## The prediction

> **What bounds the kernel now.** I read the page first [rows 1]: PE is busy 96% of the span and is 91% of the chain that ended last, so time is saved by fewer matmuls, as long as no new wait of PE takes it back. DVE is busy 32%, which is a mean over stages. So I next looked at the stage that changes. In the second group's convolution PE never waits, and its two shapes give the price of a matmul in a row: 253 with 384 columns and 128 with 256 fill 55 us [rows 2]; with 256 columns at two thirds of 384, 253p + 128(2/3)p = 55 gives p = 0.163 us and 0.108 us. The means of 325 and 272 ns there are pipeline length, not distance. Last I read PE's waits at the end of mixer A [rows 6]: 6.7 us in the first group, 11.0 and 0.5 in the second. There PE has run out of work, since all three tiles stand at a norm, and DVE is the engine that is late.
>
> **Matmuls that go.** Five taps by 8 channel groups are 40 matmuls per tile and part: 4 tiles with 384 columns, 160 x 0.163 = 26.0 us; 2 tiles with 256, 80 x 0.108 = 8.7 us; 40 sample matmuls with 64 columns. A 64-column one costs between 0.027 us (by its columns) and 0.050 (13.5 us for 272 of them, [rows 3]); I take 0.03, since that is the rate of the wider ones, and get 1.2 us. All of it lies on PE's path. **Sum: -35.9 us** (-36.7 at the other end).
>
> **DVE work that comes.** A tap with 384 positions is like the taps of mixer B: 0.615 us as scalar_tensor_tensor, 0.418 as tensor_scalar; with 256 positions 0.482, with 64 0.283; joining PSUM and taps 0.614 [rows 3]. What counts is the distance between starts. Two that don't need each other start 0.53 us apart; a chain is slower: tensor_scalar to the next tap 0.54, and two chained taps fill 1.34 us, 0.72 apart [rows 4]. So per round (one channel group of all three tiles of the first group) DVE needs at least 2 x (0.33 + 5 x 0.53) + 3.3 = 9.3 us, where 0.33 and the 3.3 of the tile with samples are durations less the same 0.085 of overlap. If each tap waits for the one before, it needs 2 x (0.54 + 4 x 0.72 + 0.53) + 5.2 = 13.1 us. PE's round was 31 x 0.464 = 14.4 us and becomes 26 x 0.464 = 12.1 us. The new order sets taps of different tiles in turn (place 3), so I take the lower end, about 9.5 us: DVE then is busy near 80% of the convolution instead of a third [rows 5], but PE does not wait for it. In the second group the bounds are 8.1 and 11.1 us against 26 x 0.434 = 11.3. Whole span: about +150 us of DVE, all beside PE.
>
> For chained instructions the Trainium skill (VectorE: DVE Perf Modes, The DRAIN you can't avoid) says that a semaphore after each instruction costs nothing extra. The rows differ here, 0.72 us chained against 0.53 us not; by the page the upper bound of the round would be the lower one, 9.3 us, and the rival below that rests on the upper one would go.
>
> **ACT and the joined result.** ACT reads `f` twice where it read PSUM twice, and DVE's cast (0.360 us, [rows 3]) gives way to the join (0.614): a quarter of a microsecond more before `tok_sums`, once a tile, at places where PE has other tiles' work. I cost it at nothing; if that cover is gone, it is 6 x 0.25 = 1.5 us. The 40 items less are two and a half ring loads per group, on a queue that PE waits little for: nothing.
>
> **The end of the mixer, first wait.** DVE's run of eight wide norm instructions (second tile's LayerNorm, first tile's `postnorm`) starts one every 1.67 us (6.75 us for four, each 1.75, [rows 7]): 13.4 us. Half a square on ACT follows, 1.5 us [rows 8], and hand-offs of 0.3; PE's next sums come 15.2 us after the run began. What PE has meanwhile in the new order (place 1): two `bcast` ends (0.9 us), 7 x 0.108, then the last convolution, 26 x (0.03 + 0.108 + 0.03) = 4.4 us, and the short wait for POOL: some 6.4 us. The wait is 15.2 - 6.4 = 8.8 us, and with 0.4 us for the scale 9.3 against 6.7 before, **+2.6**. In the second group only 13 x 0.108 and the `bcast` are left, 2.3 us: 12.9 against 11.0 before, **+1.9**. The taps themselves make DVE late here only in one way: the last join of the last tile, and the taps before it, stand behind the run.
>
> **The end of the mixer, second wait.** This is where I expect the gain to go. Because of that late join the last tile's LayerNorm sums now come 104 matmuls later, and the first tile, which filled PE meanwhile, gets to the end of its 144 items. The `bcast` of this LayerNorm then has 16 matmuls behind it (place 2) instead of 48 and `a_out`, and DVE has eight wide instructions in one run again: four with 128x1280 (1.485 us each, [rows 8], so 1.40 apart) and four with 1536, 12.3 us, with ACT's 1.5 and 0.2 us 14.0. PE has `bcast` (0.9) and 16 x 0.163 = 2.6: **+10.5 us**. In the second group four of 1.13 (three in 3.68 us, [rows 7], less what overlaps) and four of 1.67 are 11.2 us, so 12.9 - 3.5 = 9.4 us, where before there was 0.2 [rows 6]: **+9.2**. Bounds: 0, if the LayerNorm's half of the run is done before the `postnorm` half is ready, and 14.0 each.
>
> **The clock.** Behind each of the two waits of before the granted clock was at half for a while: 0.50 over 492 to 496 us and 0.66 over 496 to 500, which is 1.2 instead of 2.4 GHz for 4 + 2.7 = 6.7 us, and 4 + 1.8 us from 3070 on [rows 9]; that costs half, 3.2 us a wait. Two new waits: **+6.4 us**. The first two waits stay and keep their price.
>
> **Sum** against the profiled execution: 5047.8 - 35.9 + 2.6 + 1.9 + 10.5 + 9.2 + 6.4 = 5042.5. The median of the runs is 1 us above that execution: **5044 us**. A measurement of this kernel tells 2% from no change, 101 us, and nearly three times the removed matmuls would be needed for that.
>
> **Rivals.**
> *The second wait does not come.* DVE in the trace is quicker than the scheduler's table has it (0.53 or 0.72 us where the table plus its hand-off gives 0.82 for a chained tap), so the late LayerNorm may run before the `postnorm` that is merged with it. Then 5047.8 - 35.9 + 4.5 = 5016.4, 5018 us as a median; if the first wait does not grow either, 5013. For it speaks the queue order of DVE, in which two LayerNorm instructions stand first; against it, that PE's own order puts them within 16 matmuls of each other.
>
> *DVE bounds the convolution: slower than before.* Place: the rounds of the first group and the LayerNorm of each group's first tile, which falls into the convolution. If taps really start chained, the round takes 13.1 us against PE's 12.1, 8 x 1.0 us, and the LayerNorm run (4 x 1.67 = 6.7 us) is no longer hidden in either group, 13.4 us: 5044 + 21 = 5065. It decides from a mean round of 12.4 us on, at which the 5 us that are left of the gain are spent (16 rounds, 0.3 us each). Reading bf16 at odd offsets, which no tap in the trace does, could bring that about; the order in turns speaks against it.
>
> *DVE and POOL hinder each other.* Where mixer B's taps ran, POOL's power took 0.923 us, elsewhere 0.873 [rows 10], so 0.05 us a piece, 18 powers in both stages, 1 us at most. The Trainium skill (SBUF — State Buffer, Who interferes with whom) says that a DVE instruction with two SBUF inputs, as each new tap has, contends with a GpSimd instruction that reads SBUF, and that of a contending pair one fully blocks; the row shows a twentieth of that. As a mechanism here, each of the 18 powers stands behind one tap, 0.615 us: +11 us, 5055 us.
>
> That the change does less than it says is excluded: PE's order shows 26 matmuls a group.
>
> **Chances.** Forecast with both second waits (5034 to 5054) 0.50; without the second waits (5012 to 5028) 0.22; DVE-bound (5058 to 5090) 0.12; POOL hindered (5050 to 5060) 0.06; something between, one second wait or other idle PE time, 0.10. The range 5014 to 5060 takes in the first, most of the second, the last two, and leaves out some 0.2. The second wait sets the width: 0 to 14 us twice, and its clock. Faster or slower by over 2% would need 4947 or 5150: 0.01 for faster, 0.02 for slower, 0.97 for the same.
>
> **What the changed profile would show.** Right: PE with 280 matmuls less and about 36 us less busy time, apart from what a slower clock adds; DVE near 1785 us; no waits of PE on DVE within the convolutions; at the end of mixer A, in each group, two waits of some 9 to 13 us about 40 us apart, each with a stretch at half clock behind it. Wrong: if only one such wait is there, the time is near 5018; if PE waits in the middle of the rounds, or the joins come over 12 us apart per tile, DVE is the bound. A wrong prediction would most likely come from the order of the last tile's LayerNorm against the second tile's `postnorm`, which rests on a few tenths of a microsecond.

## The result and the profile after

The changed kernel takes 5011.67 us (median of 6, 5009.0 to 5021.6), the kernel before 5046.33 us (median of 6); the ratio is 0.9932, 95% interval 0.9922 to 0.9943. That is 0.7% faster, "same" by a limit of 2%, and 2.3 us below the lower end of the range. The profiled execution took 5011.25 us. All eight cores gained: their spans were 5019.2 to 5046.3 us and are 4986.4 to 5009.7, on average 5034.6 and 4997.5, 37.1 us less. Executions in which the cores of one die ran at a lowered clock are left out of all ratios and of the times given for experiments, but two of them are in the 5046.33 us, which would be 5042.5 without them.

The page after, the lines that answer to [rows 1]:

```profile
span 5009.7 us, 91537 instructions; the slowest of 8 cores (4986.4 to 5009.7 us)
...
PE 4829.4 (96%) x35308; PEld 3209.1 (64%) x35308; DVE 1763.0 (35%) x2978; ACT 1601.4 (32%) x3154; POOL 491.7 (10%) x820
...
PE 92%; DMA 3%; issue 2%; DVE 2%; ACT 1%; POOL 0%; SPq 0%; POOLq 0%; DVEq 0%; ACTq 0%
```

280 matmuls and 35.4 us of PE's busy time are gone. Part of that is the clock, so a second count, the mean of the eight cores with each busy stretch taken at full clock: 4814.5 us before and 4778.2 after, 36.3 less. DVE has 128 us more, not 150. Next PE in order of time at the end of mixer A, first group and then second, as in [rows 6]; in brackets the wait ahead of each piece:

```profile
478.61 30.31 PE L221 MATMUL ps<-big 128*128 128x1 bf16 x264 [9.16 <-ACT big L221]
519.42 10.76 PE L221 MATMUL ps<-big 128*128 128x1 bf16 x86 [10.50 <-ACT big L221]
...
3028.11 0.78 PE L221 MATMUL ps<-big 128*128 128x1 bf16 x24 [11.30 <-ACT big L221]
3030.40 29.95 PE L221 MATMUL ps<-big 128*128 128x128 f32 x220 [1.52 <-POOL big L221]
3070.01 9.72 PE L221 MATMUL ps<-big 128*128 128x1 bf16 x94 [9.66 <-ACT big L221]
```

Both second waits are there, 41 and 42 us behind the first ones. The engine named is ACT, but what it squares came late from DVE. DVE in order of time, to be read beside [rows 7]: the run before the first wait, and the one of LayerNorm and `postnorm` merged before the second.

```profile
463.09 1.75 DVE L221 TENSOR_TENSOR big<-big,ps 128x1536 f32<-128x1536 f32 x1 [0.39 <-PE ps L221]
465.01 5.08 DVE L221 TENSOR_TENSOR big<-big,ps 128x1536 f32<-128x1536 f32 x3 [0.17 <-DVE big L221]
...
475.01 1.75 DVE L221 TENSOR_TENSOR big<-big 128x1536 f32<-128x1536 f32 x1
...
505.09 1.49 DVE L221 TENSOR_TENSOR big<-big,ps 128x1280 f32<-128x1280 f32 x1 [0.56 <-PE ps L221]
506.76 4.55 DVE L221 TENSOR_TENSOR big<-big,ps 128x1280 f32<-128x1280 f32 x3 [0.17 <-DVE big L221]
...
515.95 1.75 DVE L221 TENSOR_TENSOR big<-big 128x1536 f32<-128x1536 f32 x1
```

___

**Exercise goal**
For every line in the data above that has the string "twice", return that line.

**Answer space**
> **ACT and the joined result.** ACT reads `f` twice where it read PSUM twice, and DVE's cast (0.360 us, [rows 3]) gives way to the join (0.614): a quarter of a microsecond more before `tok_sums`, once a tile, at places where PE has other tiles' work. I cost it at nothing; if that cover is gone, it is 6 x 0.25 = 1.5 us. The 40 items less are two and a half ring loads per group, on a queue that PE waits little for: nothing.
> **Chances.** Forecast with both second waits (5034 to 5054) 0.50; without the second waits (5012 to 5028) 0.22; DVE-bound (5058 to 5090) 0.12; POOL hindered (5050 to 5060) 0.06; something between, one second wait or other idle PE time, 0.10. The range 5014 to 5060 takes in the first, most of the second, the last two, and leaves out some 0.2. The second wait sets the width: 0 to 14 us twice, and its clock. Faster or slower by over 2% would need 4947 or 5150: 0.01 for faster, 0.02 for slower, 0.97 for the same.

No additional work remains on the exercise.